** EXERCISE DETAILS **
The required answer is every line of the data containing the word "accessed".

(Data items)
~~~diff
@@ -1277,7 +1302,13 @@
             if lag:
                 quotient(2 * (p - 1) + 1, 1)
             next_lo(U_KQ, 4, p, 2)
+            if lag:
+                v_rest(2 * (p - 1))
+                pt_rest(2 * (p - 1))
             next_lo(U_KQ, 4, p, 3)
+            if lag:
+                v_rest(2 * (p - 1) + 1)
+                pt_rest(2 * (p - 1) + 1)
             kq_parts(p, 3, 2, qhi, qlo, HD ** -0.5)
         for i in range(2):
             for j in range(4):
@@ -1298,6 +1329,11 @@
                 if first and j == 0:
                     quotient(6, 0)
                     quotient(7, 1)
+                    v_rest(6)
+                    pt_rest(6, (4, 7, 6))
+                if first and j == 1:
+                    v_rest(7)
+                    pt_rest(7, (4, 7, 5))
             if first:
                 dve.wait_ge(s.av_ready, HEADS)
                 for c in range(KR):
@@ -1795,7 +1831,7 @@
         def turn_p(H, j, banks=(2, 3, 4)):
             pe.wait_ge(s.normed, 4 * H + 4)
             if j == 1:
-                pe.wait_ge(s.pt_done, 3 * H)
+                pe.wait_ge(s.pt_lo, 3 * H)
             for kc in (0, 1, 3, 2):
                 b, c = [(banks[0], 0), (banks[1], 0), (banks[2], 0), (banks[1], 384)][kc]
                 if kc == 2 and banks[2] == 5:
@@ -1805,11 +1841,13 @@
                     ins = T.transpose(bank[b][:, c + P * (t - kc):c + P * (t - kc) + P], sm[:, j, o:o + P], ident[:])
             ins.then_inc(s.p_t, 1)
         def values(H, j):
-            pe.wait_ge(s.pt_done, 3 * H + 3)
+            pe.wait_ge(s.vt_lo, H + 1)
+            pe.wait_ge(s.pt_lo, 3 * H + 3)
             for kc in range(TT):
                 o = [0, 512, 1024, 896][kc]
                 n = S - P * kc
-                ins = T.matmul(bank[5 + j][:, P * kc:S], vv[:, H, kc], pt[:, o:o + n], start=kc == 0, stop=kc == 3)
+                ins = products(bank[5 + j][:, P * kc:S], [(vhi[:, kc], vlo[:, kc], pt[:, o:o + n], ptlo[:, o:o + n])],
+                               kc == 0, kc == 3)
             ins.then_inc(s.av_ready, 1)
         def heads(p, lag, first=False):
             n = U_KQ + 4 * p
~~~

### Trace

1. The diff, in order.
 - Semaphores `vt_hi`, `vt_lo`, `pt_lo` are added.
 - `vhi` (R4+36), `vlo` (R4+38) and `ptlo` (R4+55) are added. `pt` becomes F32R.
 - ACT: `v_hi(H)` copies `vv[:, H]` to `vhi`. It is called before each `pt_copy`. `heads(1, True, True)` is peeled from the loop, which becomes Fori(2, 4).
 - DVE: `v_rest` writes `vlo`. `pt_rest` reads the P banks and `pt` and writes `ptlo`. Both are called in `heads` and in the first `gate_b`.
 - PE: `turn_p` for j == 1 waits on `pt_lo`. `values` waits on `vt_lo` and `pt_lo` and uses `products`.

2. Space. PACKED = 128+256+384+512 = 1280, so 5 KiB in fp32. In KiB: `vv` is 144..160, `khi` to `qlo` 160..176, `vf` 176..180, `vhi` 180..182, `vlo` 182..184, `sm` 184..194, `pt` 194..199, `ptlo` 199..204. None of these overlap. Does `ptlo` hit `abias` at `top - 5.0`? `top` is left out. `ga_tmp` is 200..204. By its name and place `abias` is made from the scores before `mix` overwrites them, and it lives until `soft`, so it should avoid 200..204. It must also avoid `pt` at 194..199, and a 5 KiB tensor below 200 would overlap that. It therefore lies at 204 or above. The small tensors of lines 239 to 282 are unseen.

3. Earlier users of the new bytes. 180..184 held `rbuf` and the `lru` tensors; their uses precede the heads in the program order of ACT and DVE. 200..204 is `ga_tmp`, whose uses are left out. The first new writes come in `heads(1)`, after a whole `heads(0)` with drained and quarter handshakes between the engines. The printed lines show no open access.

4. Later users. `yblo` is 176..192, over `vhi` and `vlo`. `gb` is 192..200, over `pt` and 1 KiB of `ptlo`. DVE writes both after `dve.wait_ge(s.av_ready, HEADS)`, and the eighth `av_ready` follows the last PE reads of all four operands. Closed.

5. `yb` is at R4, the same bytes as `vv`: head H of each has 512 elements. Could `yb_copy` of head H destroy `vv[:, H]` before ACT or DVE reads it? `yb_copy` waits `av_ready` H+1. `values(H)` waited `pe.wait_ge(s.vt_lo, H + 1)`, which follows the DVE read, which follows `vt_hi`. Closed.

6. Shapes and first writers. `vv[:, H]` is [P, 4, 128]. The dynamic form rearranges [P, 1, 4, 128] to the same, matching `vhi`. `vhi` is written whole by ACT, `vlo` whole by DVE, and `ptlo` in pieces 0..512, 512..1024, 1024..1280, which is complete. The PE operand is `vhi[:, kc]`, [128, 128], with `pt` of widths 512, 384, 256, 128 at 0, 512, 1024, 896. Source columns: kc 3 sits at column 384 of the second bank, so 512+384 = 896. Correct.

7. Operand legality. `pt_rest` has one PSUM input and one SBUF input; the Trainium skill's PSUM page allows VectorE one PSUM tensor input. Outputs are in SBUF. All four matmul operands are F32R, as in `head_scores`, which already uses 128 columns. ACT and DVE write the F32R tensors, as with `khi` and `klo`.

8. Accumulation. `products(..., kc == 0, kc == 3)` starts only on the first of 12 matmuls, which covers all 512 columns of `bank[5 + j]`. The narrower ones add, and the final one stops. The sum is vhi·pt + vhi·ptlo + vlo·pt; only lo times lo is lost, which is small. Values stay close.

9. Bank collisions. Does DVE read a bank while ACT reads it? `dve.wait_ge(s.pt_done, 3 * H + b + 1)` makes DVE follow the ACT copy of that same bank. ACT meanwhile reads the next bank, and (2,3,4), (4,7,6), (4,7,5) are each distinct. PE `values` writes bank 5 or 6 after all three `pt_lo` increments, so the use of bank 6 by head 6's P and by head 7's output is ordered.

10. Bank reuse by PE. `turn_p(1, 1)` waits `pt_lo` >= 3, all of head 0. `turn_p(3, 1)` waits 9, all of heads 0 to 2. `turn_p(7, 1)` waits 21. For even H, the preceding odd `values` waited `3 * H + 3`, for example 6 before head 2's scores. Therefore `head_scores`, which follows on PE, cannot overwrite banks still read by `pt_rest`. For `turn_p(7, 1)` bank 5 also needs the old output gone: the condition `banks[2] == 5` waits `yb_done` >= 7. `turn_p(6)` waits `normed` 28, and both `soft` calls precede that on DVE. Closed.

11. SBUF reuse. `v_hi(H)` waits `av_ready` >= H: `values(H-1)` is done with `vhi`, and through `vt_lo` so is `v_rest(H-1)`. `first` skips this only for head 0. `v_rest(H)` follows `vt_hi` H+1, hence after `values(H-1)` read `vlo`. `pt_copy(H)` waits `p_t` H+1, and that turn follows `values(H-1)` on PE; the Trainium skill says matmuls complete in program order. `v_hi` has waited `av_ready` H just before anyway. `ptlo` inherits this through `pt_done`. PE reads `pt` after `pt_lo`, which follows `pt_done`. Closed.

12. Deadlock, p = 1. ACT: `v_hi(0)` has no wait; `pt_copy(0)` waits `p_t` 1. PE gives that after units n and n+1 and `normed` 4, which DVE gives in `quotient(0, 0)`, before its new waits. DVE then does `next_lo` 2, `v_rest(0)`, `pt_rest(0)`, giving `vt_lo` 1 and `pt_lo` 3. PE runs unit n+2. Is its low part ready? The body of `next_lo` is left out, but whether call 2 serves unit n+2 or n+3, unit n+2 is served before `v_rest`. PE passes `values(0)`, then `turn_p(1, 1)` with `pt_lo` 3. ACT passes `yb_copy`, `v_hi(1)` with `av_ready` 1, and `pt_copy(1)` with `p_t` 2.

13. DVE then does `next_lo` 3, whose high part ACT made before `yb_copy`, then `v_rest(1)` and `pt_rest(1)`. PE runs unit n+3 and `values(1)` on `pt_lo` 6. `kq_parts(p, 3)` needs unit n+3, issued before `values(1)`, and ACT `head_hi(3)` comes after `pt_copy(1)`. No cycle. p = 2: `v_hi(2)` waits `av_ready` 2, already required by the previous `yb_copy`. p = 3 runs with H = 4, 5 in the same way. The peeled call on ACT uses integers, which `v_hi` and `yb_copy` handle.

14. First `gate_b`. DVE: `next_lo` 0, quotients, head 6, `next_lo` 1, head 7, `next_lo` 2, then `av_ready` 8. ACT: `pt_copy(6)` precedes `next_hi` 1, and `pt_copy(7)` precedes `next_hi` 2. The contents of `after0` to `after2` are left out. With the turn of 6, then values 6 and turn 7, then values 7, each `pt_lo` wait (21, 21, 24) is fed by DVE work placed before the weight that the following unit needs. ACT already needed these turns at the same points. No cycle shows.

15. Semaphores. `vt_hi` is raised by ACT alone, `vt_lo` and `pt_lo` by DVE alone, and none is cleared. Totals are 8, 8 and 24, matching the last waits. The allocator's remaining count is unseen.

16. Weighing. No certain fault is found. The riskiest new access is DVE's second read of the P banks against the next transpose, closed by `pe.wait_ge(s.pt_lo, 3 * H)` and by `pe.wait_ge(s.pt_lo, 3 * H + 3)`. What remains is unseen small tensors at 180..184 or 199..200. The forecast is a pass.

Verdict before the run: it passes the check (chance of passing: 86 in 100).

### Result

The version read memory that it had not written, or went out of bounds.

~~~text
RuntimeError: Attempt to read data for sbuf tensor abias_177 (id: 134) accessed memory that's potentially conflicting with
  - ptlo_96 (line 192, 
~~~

* * *

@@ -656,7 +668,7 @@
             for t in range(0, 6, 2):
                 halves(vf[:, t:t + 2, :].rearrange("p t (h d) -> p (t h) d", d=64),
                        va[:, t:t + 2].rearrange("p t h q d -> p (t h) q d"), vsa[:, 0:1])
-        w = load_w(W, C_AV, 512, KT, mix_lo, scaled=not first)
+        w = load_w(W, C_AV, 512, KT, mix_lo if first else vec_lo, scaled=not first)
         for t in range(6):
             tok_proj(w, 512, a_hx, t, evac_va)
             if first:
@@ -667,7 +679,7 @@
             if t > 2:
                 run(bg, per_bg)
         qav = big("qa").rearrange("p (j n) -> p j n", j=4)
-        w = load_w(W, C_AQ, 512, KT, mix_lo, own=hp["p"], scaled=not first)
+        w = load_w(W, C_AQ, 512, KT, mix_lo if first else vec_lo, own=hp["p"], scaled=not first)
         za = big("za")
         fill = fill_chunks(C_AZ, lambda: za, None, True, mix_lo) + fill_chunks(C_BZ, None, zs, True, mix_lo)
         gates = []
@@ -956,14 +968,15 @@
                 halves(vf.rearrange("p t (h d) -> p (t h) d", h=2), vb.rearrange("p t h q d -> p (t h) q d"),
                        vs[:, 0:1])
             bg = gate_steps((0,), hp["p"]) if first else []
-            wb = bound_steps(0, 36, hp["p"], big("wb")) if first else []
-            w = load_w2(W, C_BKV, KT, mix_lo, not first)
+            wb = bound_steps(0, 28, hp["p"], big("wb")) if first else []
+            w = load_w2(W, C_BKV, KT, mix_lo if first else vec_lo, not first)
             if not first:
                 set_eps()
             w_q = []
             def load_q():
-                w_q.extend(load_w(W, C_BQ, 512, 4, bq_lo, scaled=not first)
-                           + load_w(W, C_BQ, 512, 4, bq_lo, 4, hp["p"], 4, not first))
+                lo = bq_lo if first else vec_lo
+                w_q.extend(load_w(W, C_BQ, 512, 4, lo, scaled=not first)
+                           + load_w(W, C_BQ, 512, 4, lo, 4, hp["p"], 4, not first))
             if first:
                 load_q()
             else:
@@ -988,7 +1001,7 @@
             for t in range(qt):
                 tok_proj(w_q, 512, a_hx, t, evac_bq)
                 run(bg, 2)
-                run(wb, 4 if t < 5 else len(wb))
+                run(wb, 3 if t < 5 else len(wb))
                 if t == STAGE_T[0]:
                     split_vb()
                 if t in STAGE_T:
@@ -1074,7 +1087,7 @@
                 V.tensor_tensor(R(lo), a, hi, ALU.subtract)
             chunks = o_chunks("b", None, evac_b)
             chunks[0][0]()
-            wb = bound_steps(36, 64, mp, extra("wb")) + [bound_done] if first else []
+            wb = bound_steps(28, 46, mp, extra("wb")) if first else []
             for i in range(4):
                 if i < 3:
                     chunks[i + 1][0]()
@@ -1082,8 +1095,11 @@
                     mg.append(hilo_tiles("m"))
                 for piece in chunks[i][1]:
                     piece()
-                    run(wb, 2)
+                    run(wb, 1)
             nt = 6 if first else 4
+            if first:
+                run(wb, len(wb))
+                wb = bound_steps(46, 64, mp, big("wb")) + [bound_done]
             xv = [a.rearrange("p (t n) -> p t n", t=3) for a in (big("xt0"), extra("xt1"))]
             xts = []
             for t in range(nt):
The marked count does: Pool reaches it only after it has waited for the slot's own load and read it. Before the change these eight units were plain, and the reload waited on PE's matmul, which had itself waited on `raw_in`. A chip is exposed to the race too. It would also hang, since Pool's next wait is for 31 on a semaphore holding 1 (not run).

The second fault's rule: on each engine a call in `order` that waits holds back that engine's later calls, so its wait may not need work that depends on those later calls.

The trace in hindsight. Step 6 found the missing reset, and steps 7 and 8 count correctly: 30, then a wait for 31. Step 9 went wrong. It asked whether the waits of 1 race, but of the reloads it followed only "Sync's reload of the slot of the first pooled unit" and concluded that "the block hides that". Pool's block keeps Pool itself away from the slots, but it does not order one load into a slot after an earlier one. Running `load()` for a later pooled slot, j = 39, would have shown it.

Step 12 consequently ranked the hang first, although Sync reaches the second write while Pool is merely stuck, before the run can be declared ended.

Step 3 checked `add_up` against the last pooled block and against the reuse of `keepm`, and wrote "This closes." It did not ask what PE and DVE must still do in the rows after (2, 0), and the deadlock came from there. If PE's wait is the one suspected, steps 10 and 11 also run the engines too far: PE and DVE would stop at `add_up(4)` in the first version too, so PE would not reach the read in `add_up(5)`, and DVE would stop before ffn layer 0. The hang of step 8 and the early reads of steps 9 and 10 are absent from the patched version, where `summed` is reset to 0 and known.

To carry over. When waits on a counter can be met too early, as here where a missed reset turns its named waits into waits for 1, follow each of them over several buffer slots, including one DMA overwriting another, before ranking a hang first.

* * *

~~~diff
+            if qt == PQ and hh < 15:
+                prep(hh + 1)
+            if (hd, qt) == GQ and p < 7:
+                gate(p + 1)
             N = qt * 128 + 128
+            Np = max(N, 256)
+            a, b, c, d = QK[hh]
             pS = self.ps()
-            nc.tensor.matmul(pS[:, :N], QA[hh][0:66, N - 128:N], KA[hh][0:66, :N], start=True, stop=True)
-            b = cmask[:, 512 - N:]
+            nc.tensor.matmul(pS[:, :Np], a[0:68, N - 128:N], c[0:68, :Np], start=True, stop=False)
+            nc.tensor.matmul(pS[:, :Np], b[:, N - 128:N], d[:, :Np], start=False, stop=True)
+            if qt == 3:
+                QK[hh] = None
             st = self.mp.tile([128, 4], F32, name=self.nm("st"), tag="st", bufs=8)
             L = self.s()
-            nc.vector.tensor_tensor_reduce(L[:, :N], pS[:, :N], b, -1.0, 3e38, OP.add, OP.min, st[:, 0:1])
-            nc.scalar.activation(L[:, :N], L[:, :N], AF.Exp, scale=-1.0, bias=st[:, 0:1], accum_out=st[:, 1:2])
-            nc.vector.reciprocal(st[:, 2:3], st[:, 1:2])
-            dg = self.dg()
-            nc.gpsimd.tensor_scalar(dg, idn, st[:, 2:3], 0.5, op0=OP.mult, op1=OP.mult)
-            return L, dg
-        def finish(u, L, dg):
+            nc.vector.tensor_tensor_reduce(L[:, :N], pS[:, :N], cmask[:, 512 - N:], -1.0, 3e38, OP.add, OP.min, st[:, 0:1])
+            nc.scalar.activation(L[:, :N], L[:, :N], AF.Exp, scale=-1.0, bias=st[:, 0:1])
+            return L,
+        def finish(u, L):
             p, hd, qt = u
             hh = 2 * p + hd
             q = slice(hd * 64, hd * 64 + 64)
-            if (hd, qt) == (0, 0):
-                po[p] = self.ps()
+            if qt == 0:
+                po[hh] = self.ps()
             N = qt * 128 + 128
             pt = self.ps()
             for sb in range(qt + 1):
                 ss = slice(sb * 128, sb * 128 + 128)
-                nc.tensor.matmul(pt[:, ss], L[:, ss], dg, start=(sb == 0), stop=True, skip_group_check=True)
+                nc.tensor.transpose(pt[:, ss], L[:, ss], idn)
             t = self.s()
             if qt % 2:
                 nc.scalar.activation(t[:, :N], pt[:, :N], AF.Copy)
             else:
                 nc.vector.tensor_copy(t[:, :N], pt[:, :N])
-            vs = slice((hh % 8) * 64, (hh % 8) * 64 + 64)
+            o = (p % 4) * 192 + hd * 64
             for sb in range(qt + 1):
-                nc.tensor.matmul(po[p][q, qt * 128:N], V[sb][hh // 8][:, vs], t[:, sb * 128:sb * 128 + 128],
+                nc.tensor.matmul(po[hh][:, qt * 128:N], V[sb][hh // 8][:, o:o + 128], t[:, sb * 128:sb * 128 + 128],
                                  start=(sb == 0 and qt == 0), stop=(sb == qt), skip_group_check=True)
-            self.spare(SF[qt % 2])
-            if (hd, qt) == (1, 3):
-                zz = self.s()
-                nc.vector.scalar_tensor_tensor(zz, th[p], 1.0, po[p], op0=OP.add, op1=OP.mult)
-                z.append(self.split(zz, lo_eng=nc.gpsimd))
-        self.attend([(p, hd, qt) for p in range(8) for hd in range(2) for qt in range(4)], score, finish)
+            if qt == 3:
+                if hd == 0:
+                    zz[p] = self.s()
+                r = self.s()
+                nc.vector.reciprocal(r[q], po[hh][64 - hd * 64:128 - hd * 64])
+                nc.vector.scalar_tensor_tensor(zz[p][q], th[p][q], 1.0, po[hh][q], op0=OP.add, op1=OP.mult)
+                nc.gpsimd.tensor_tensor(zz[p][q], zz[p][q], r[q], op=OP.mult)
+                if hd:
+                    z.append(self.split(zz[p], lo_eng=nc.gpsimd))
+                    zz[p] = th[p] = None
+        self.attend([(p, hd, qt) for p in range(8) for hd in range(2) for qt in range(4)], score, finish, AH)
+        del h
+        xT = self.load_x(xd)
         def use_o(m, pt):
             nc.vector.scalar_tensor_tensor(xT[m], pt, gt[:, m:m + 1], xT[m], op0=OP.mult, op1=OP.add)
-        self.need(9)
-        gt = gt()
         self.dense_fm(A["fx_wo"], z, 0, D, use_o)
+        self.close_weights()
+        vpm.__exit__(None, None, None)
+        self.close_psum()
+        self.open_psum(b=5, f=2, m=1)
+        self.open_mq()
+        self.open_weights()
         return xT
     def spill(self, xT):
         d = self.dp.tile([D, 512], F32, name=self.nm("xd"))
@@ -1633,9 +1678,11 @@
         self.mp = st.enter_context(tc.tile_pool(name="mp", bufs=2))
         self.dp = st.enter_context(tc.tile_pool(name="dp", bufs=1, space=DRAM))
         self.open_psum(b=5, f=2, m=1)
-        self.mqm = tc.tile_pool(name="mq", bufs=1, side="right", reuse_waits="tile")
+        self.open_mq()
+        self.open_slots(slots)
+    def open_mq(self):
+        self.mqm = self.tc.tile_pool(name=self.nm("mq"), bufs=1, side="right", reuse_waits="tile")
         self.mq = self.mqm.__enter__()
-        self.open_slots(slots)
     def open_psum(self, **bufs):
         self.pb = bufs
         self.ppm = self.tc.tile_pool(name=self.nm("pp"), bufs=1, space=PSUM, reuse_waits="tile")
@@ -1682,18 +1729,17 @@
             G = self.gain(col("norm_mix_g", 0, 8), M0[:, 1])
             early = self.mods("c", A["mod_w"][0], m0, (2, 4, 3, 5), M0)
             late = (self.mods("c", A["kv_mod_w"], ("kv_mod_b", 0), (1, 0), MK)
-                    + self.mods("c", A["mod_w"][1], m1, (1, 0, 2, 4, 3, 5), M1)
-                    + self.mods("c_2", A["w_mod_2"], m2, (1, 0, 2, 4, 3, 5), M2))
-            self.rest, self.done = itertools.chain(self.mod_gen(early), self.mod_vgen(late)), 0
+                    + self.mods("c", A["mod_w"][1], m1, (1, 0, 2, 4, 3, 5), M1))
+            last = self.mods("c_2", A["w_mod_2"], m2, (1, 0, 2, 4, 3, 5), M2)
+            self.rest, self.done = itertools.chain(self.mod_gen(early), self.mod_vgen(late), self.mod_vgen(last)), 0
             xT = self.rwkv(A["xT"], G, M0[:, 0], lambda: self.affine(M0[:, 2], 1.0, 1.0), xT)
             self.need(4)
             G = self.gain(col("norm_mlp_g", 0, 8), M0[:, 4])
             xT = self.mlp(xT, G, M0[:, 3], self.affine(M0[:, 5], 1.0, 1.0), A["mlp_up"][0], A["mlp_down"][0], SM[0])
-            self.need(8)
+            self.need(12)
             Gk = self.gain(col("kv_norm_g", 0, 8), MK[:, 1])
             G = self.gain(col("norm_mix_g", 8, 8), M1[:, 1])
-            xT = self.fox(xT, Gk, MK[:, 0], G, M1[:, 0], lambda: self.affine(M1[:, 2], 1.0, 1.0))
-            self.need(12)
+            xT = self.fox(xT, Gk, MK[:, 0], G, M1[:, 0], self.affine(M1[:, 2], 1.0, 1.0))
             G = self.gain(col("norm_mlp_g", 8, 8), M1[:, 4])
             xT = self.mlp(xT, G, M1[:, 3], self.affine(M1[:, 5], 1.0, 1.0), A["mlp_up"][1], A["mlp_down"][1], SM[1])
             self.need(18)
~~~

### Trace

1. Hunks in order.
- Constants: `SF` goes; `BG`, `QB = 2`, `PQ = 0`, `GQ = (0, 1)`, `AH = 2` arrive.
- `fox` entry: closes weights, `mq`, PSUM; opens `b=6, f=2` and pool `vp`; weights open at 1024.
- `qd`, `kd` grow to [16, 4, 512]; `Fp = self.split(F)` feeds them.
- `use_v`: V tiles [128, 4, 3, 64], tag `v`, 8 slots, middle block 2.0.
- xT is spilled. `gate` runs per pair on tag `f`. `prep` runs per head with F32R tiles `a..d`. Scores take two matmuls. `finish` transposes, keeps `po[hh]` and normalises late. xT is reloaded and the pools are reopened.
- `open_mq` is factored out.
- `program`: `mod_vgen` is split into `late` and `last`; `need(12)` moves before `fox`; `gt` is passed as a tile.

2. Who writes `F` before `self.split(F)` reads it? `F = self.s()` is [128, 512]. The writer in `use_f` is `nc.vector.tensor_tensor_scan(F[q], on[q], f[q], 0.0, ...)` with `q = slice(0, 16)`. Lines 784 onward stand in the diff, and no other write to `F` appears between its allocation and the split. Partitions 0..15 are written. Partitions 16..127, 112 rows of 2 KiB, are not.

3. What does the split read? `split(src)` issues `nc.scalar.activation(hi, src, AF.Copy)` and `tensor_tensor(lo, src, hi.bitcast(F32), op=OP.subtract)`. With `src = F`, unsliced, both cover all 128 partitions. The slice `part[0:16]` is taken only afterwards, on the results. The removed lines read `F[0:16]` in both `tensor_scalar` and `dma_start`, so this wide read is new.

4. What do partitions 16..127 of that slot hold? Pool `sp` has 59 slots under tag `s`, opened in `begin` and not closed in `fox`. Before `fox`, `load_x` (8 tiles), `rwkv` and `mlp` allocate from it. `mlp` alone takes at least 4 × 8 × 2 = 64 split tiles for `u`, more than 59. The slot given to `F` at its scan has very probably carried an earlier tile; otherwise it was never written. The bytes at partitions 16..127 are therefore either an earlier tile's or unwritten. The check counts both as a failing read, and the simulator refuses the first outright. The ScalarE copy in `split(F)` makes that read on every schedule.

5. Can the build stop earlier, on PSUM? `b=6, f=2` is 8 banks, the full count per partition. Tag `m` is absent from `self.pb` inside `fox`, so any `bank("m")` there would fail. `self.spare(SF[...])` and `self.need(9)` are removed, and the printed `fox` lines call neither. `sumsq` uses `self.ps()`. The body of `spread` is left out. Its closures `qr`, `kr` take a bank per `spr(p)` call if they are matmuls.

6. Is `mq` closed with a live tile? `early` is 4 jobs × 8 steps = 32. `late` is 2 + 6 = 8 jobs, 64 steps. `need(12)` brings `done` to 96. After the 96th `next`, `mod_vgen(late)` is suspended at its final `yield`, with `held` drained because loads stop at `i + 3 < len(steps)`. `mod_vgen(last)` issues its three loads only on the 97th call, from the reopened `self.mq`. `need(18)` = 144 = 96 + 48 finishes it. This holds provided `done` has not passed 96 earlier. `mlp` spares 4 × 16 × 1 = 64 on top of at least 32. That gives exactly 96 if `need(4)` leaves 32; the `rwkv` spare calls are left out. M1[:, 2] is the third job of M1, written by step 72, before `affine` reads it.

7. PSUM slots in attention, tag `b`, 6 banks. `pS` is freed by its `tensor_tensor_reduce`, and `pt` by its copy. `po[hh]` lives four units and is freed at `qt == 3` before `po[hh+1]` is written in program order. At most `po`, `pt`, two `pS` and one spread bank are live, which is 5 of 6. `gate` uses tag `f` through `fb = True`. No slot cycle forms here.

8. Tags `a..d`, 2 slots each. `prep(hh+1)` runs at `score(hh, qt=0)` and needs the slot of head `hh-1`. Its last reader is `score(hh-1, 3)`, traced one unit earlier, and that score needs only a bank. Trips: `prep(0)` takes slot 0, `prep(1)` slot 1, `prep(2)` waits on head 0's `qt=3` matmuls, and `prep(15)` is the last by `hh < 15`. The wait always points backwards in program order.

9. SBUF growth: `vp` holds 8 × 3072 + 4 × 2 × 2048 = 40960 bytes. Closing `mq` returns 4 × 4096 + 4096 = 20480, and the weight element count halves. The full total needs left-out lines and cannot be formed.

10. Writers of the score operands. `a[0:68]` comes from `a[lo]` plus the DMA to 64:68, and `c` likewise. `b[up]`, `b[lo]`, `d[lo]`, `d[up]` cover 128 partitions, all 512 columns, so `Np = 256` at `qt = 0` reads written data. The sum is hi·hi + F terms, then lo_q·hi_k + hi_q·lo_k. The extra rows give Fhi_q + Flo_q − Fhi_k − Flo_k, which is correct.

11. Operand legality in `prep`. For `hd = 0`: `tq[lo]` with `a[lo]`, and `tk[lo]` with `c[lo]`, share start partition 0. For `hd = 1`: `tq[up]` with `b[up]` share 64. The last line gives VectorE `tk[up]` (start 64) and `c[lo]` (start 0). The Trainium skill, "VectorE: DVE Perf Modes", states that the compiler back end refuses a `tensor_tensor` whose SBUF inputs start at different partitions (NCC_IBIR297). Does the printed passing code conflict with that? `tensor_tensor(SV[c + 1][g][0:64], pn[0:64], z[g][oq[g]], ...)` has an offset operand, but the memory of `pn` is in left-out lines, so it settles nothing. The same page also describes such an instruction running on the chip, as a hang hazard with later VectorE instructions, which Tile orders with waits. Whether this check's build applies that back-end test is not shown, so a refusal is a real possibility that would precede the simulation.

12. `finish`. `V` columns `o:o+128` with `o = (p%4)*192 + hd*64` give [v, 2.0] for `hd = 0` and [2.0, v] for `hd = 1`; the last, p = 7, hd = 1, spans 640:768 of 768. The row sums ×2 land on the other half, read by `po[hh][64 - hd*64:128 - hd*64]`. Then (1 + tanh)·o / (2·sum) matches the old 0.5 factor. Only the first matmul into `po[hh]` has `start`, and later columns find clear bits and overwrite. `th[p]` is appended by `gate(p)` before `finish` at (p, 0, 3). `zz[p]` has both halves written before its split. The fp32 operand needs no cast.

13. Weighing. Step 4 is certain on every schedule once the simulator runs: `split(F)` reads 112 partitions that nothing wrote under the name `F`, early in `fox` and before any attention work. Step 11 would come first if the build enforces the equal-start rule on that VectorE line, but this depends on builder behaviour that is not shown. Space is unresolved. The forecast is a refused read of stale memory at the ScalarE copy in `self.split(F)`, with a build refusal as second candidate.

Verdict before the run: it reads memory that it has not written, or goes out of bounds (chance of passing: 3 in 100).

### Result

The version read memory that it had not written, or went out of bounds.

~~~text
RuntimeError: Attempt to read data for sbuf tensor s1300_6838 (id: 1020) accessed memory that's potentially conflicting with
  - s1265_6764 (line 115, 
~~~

** RESULT BELOW **
RuntimeError: Attempt to read data for sbuf tensor abias_177 (id: 134) accessed memory that's potentially conflicting with
RuntimeError: Attempt to read data for sbuf tensor s1300_6838 (id: 1020) accessed memory that's potentially conflicting with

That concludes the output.